__PROBLEM__: Go through the entries below and report how many lines contain the string "tiny". Nothing but the number is wanted.

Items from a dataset
——

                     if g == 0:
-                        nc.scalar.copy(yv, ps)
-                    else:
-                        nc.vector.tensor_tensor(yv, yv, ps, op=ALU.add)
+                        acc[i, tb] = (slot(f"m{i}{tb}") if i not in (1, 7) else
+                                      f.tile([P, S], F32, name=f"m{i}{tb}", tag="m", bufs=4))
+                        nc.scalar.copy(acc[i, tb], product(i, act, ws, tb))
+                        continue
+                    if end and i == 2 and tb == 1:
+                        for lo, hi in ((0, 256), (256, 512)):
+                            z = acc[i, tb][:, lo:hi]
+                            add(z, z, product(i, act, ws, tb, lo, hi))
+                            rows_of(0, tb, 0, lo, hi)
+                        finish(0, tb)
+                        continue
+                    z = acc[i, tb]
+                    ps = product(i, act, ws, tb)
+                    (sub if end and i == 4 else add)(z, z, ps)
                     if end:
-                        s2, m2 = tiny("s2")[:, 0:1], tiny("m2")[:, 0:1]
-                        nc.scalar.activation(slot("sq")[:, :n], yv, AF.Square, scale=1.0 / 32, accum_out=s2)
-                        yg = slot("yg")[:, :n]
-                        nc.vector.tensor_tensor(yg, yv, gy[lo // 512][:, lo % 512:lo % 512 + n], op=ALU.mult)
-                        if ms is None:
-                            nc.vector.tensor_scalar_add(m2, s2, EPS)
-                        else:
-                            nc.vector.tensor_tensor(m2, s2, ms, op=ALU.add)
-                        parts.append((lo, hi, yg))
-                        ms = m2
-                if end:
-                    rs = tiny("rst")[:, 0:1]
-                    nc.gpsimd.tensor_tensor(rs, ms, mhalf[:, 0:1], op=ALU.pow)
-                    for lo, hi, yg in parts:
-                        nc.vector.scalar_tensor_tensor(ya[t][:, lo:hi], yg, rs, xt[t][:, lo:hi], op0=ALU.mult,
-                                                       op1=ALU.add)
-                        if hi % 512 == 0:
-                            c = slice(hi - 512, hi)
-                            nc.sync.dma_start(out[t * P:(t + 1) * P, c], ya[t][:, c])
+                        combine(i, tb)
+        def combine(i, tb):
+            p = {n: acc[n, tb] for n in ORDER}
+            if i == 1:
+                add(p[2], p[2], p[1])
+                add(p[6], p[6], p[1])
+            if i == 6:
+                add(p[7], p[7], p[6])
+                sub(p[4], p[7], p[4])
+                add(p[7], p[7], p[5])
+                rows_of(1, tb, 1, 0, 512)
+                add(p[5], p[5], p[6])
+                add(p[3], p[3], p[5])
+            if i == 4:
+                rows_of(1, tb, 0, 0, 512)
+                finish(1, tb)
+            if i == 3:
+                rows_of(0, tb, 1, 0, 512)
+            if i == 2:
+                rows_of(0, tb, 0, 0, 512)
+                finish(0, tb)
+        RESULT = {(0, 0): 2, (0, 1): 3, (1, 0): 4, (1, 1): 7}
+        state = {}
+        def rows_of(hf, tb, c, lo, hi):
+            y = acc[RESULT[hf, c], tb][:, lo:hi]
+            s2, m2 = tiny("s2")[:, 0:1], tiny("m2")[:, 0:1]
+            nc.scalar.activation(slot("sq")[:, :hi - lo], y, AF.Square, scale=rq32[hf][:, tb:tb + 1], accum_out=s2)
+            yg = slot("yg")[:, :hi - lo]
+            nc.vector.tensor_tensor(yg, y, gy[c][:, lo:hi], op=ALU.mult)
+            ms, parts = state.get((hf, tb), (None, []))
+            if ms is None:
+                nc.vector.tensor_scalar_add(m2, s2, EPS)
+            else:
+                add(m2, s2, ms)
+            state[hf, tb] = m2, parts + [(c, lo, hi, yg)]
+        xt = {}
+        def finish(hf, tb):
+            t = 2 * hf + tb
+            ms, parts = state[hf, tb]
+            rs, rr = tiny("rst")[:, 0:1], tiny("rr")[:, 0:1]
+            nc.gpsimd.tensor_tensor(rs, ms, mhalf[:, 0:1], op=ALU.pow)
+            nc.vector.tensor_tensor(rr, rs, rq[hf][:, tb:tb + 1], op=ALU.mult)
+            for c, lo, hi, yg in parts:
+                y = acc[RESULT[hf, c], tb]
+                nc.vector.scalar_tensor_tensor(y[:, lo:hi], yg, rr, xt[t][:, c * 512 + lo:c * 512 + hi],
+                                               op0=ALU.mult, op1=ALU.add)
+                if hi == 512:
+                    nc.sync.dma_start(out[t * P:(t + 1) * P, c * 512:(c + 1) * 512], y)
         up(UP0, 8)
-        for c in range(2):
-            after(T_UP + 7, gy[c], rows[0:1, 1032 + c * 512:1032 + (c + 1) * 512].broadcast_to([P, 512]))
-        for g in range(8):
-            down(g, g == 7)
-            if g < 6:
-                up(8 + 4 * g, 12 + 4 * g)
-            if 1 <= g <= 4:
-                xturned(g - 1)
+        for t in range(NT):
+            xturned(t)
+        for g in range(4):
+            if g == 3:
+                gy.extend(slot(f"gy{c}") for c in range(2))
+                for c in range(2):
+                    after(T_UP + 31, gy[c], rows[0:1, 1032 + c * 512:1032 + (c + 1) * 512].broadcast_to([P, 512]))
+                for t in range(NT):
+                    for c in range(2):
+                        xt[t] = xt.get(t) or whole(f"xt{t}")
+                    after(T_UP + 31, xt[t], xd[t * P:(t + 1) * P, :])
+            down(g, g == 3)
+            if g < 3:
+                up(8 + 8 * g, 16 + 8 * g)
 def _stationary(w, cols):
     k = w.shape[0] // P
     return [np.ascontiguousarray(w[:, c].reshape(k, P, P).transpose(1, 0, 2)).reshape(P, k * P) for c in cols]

——

__FINAL ANSWER__: 4